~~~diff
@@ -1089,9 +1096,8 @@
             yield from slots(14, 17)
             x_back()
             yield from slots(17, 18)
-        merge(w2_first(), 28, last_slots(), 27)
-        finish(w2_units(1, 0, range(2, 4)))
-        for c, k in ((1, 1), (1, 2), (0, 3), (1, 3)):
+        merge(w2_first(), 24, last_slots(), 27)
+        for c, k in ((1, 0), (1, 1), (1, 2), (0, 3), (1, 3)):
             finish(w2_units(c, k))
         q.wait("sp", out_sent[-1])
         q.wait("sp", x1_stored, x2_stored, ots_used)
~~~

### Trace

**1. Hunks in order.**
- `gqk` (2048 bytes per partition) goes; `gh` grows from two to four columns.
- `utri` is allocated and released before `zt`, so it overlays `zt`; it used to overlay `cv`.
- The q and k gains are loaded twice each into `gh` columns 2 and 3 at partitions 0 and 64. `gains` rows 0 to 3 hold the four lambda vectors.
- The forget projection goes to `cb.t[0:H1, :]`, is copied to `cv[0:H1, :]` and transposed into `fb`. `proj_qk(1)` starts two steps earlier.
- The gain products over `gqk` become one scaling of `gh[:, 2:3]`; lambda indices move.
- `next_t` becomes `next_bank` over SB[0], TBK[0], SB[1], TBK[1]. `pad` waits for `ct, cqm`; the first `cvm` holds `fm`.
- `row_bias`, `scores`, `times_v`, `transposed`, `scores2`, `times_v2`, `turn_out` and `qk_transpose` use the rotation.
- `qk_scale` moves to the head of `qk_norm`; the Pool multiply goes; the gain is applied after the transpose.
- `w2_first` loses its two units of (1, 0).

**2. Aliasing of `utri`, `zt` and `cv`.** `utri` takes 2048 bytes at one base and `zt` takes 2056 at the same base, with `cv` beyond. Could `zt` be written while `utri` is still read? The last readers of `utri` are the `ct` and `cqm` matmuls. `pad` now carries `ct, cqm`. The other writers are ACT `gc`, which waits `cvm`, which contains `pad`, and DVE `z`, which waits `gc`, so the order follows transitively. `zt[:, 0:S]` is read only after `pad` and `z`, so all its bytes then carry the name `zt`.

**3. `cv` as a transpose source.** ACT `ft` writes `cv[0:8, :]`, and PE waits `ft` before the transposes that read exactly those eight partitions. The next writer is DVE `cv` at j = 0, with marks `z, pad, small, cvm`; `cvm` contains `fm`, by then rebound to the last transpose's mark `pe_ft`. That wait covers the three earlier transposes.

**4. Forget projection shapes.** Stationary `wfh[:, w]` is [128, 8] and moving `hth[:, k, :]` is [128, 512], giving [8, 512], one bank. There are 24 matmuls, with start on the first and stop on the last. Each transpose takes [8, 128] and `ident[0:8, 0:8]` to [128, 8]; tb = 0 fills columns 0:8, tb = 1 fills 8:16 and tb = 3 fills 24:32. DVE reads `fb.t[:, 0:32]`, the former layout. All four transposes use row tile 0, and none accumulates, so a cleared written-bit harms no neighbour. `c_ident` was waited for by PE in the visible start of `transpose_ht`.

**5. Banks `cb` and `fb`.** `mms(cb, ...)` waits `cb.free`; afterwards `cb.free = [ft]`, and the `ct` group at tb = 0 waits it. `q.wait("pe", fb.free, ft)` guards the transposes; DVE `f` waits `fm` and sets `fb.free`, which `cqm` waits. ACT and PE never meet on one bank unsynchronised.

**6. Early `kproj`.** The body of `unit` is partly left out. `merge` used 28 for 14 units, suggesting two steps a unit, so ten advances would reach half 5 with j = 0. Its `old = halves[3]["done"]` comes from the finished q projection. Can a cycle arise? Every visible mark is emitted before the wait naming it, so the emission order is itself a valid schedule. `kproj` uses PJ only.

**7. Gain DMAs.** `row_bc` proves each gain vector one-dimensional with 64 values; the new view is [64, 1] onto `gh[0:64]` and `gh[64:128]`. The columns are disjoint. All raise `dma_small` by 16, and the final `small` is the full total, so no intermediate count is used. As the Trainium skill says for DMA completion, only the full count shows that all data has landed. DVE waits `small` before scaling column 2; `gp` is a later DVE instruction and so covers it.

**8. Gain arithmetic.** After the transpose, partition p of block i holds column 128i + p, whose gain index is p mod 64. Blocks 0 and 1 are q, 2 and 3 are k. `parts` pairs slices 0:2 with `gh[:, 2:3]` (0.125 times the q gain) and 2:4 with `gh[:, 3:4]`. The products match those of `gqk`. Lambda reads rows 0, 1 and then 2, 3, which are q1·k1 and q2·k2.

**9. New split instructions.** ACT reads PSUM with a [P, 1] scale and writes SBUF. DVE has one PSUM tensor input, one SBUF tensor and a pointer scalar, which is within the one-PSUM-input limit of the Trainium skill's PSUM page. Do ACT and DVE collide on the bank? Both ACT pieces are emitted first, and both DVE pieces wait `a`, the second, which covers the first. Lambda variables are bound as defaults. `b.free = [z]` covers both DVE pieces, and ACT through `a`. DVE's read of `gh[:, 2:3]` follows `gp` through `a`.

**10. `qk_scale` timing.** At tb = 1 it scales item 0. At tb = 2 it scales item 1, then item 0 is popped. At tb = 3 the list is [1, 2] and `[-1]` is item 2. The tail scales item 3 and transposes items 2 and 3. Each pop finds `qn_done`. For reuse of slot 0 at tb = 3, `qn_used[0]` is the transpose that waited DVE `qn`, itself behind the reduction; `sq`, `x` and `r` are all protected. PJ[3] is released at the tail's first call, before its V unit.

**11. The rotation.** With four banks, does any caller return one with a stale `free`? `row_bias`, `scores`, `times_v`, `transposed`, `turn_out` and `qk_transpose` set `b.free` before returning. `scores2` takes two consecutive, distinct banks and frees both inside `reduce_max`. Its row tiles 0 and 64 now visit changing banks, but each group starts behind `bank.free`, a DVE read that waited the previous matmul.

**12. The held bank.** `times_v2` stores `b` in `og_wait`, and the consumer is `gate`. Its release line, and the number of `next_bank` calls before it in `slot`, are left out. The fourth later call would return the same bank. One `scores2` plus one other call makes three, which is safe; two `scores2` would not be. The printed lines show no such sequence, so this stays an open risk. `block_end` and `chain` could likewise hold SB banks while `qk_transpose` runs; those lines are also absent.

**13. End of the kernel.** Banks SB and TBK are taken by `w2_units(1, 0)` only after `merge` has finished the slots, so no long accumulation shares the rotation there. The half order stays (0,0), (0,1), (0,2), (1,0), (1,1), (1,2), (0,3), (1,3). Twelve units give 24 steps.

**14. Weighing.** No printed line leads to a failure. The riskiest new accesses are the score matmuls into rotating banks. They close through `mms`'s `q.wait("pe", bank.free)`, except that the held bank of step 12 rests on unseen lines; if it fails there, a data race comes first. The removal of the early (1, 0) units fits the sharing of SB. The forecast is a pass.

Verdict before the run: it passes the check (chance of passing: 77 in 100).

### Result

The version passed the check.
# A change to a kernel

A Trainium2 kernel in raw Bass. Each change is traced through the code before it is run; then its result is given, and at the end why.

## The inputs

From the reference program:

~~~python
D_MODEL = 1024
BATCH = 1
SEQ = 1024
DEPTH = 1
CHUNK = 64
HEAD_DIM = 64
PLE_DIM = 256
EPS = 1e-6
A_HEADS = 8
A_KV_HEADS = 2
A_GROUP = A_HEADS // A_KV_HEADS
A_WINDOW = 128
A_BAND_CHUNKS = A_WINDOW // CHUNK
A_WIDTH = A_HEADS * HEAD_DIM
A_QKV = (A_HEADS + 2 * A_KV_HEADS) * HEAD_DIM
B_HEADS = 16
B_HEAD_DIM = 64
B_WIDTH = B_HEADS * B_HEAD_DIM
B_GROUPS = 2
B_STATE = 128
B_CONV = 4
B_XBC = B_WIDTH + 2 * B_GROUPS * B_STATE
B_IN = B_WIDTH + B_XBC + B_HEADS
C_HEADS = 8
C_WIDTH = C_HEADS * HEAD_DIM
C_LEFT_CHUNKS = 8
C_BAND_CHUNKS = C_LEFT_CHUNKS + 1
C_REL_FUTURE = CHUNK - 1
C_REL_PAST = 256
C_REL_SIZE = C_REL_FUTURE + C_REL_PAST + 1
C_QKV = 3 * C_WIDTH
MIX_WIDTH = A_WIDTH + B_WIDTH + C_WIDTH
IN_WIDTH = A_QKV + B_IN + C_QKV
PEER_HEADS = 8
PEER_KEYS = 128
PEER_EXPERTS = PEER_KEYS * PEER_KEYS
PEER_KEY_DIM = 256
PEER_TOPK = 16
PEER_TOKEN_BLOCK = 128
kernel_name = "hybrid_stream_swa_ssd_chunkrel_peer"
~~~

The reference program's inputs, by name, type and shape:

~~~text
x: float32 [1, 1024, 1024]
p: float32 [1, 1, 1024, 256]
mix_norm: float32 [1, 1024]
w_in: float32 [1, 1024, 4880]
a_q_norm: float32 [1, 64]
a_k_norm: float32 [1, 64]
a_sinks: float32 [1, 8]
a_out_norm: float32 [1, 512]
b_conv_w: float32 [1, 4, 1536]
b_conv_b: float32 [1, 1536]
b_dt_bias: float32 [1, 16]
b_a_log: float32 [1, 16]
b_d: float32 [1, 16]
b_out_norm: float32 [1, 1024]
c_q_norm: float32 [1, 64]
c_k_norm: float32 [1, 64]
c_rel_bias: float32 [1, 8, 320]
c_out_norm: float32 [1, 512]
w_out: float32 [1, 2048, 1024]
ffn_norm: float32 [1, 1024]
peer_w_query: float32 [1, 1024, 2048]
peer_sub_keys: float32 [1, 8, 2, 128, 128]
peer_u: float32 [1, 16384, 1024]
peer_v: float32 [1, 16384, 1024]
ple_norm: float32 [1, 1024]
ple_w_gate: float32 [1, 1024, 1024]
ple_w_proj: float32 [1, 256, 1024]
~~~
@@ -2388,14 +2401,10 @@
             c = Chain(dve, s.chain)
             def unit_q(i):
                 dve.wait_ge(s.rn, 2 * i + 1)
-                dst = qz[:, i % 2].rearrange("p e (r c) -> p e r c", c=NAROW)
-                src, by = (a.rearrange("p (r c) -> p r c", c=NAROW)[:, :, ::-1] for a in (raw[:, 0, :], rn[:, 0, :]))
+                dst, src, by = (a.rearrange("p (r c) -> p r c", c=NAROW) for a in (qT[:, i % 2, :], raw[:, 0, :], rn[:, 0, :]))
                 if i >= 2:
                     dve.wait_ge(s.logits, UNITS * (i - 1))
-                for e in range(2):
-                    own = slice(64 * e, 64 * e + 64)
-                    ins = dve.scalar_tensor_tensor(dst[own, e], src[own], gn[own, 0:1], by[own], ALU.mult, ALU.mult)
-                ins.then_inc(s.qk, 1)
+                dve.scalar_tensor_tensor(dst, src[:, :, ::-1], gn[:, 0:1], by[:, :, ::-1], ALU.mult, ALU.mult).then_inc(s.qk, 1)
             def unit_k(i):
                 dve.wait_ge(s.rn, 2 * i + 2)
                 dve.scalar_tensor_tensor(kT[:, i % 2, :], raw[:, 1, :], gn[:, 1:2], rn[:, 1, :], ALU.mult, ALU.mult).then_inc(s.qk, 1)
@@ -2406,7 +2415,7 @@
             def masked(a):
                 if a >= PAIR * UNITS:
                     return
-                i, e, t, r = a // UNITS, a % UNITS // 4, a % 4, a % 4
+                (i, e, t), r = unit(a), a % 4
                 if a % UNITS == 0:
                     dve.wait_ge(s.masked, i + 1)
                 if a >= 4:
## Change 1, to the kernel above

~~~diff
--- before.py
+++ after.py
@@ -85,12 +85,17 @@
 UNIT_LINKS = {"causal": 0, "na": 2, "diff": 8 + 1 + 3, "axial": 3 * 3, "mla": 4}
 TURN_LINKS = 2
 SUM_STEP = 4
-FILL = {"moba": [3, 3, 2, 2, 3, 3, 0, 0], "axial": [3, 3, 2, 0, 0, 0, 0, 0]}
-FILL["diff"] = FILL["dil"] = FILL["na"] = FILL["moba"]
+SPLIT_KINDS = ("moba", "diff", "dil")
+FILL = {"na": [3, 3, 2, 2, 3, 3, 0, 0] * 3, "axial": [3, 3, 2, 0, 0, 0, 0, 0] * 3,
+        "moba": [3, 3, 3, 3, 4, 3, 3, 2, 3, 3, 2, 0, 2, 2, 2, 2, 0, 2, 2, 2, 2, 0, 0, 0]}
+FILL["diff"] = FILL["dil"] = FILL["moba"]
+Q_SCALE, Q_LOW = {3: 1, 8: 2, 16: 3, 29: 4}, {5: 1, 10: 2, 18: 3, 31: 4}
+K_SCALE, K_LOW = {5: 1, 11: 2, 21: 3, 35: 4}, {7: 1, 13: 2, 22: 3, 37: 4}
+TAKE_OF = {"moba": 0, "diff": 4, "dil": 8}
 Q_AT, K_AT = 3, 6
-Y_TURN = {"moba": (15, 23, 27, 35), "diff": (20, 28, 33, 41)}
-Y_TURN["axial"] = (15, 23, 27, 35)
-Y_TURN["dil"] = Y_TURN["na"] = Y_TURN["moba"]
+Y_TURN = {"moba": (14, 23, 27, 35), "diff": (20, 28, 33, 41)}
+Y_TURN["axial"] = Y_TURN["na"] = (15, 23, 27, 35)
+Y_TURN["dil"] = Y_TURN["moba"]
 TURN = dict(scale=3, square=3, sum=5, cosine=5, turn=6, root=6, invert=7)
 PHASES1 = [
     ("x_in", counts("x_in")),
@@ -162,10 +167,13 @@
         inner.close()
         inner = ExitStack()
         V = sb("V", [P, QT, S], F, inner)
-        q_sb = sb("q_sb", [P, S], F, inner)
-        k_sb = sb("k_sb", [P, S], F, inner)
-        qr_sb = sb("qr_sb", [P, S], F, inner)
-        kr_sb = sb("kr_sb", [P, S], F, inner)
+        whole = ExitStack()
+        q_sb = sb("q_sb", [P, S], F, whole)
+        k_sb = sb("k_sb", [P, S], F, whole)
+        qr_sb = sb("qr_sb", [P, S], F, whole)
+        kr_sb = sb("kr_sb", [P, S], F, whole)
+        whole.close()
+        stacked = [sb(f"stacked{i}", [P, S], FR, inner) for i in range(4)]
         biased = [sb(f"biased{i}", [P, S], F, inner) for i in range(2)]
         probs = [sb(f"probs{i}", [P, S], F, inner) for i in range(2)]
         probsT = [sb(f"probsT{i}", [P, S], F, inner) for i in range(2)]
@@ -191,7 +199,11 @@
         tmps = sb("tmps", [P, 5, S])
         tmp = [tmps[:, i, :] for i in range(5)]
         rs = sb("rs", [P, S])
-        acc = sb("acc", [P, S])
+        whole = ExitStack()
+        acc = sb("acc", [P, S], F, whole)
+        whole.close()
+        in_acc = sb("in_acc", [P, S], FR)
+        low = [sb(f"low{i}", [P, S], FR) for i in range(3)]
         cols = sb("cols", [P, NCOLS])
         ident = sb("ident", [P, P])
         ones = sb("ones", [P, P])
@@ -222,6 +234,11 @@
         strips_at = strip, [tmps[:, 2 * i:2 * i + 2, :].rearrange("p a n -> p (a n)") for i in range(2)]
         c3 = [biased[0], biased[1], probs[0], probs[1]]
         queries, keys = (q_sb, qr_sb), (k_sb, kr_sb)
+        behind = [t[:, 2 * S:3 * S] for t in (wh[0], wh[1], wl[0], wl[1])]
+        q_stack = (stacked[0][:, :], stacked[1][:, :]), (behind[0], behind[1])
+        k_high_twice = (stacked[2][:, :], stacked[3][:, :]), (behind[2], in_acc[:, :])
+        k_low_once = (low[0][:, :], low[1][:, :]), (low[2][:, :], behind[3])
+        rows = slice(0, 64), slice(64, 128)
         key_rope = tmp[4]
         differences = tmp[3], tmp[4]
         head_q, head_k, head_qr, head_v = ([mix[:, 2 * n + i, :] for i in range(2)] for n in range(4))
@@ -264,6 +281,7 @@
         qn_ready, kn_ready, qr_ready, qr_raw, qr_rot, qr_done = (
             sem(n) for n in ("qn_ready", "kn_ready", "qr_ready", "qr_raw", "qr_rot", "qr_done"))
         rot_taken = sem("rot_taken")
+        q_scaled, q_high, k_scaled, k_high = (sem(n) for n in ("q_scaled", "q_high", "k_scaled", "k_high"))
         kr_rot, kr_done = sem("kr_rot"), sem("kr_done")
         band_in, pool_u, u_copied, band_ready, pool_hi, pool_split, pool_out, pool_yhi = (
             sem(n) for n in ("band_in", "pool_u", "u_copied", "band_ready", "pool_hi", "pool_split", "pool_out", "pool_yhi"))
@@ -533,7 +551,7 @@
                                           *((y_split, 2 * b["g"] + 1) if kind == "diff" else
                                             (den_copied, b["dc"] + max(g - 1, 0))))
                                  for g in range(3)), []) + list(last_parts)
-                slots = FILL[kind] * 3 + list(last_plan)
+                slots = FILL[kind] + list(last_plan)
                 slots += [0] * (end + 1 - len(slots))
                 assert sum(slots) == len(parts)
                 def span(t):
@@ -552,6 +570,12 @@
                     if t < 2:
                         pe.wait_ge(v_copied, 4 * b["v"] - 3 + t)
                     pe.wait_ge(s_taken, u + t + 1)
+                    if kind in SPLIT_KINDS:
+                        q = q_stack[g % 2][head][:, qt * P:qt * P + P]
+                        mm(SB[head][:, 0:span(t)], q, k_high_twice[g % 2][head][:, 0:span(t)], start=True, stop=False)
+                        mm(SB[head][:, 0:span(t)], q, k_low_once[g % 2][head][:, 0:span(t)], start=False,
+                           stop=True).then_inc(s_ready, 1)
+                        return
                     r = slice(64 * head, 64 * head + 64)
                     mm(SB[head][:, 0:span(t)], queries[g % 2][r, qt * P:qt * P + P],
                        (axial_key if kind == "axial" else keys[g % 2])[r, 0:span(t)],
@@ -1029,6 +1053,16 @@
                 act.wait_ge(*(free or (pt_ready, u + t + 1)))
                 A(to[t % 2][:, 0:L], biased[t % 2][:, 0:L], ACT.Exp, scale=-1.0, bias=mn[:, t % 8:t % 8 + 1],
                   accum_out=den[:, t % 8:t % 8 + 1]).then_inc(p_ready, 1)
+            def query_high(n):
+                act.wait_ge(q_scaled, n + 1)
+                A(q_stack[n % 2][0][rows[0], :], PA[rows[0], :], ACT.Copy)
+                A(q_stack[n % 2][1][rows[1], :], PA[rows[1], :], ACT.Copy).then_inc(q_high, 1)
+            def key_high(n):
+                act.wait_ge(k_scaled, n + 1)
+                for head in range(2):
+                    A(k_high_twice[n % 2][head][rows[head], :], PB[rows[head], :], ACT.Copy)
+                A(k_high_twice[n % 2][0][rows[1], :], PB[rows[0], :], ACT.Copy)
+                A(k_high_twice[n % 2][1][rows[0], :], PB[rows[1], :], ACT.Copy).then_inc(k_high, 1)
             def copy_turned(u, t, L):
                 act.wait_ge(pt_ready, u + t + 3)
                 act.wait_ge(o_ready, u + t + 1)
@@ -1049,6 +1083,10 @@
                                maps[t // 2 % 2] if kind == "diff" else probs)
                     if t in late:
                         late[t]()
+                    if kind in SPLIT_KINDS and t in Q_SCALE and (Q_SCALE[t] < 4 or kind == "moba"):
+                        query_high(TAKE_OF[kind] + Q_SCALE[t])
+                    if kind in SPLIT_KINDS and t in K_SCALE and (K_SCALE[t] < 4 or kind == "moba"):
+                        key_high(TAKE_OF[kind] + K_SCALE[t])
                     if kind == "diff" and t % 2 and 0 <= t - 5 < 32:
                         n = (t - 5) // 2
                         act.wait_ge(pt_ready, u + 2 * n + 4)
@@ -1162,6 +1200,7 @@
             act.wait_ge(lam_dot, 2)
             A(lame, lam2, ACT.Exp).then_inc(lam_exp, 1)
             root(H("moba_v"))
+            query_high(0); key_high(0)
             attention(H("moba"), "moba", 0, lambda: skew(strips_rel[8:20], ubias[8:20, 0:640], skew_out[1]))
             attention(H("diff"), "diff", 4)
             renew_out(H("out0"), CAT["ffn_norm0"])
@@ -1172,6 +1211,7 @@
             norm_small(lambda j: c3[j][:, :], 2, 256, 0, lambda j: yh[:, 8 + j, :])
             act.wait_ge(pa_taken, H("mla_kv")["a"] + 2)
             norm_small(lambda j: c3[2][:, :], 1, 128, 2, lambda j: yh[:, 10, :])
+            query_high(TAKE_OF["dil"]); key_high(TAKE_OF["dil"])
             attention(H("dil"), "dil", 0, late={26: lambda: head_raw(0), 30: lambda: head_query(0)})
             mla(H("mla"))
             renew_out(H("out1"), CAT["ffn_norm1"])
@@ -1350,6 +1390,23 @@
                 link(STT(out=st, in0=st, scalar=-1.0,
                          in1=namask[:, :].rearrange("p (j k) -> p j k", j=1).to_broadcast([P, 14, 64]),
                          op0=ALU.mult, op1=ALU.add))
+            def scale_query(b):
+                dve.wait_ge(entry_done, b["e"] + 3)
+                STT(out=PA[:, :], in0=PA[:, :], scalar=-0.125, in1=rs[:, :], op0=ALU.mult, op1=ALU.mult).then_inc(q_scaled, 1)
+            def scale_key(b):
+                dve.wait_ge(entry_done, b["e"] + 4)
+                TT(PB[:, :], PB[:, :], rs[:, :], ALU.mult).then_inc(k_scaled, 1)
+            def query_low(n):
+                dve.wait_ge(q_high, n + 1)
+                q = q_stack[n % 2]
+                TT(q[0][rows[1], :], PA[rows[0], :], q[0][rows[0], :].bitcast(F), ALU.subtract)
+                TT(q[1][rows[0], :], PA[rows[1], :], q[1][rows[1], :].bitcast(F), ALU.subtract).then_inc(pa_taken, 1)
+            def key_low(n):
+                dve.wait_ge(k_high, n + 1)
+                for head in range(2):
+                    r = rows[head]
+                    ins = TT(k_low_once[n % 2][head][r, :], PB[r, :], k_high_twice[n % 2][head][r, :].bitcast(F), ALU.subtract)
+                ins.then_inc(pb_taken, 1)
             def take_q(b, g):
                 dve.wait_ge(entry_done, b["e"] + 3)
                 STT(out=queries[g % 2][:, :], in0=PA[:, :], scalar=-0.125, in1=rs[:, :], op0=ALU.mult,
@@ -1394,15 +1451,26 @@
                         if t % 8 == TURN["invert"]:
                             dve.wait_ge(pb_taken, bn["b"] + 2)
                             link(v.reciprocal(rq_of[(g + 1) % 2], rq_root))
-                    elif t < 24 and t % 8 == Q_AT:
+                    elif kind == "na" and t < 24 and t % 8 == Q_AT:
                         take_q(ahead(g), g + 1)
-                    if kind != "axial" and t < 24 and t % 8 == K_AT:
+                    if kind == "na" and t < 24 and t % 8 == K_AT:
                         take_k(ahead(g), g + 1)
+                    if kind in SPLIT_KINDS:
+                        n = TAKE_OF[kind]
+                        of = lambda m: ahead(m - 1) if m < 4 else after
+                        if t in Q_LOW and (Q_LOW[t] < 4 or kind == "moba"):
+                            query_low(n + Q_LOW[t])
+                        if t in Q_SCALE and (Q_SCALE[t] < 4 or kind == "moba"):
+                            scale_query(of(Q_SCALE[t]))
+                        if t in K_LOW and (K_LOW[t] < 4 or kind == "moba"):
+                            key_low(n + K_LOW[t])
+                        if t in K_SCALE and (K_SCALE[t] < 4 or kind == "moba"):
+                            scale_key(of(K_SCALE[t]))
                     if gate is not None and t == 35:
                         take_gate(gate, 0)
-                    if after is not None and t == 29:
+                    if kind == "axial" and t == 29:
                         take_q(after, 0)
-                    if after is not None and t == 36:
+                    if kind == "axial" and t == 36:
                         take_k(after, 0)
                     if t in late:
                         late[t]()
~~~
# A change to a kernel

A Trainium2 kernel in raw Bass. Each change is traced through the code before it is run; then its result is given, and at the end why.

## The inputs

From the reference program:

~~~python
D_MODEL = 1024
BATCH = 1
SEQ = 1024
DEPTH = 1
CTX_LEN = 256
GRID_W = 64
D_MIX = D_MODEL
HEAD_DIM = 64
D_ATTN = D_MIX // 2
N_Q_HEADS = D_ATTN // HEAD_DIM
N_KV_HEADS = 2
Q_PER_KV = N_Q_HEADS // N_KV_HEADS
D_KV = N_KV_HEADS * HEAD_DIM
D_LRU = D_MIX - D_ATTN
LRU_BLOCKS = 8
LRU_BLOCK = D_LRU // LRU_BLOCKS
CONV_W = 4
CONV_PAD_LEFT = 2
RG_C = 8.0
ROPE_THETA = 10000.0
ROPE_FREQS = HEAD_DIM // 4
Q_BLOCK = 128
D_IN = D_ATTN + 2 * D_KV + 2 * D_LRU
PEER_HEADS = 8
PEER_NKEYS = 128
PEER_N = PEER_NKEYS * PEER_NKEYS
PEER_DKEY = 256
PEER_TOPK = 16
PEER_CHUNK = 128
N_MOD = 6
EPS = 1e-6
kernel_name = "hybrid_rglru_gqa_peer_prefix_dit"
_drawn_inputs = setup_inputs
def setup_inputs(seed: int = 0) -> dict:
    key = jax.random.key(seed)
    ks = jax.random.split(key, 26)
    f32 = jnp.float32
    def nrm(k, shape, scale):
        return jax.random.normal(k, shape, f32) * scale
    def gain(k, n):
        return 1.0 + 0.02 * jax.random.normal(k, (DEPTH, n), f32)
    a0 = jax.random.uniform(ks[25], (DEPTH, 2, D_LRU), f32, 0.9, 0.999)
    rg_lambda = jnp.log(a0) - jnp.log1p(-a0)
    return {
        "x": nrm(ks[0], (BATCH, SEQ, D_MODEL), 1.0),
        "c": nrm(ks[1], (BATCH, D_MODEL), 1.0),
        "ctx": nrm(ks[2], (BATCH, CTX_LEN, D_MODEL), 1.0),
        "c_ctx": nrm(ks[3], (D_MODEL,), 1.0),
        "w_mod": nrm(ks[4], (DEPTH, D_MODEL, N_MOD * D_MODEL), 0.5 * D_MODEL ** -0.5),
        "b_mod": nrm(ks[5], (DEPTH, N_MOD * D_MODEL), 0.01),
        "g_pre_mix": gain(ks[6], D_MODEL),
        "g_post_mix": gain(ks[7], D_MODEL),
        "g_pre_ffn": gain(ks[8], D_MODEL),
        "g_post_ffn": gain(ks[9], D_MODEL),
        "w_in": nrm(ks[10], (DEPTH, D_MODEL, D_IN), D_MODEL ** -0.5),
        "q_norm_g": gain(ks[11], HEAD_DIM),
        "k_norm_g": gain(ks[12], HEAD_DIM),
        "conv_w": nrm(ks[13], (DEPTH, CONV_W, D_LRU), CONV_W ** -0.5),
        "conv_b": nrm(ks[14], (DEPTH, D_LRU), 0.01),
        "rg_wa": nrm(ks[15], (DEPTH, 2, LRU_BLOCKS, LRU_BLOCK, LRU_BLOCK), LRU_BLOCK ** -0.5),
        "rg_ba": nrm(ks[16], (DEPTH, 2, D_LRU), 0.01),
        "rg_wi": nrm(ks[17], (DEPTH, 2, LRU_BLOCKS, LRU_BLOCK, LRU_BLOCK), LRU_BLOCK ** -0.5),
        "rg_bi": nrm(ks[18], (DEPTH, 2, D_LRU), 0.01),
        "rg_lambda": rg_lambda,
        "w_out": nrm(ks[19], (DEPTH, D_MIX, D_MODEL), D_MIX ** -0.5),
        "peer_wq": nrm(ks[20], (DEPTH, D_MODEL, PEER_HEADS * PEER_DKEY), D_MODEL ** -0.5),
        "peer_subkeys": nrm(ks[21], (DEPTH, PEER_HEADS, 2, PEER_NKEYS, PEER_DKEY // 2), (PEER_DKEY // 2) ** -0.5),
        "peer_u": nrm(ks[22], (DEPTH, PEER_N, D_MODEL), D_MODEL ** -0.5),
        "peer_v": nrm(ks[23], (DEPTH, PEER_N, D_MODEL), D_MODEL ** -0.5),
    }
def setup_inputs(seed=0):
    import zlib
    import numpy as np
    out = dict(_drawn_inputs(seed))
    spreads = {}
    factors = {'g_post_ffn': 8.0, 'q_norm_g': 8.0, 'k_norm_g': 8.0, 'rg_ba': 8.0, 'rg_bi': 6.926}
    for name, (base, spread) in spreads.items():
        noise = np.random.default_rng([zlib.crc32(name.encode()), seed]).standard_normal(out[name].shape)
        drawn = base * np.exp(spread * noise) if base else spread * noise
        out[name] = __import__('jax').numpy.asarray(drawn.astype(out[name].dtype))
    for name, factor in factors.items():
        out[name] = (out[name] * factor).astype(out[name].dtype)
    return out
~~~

***

EXERCISE INSTRUCTIONS: From the records above, retype only the lines starting at the line that contains "- The gain products" and ending at the line that contains "three earlier transposes.", both included.

REPLY:
- The gain products over `gqk` become one scaling of `gh[:, 2:3]`; lambda indices move.
- `next_t` becomes `next_bank` over SB[0], TBK[0], SB[1], TBK[1]. `pad` waits for `ct, cqm`; the first `cvm` holds `fm`.
- `row_bias`, `scores`, `times_v`, `transposed`, `scores2`, `times_v2`, `turn_out` and `qk_transpose` use the rotation.
- `qk_scale` moves to the head of `qk_norm`; the Pool multiply goes; the gain is applied after the transpose.
- `w2_first` loses its two units of (1, 0).

**2. Aliasing of `utri`, `zt` and `cv`.** `utri` takes 2048 bytes at one base and `zt` takes 2056 at the same base, with `cv` beyond. Could `zt` be written while `utri` is still read? The last readers of `utri` are the `ct` and `cqm` matmuls. `pad` now carries `ct, cqm`. The other writers are ACT `gc`, which waits `cvm`, which contains `pad`, and DVE `z`, which waits `gc`, so the order follows transitively. `zt[:, 0:S]` is read only after `pad` and `z`, so all its bytes then carry the name `zt`.

**3. `cv` as a transpose source.** ACT `ft` writes `cv[0:8, :]`, and PE waits `ft` before the transposes that read exactly those eight partitions. The next writer is DVE `cv` at j = 0, with marks `z, pad, small, cvm`; `cvm` contains `fm`, by then rebound to the last transpose's mark `pe_ft`. That wait covers the three earlier transposes.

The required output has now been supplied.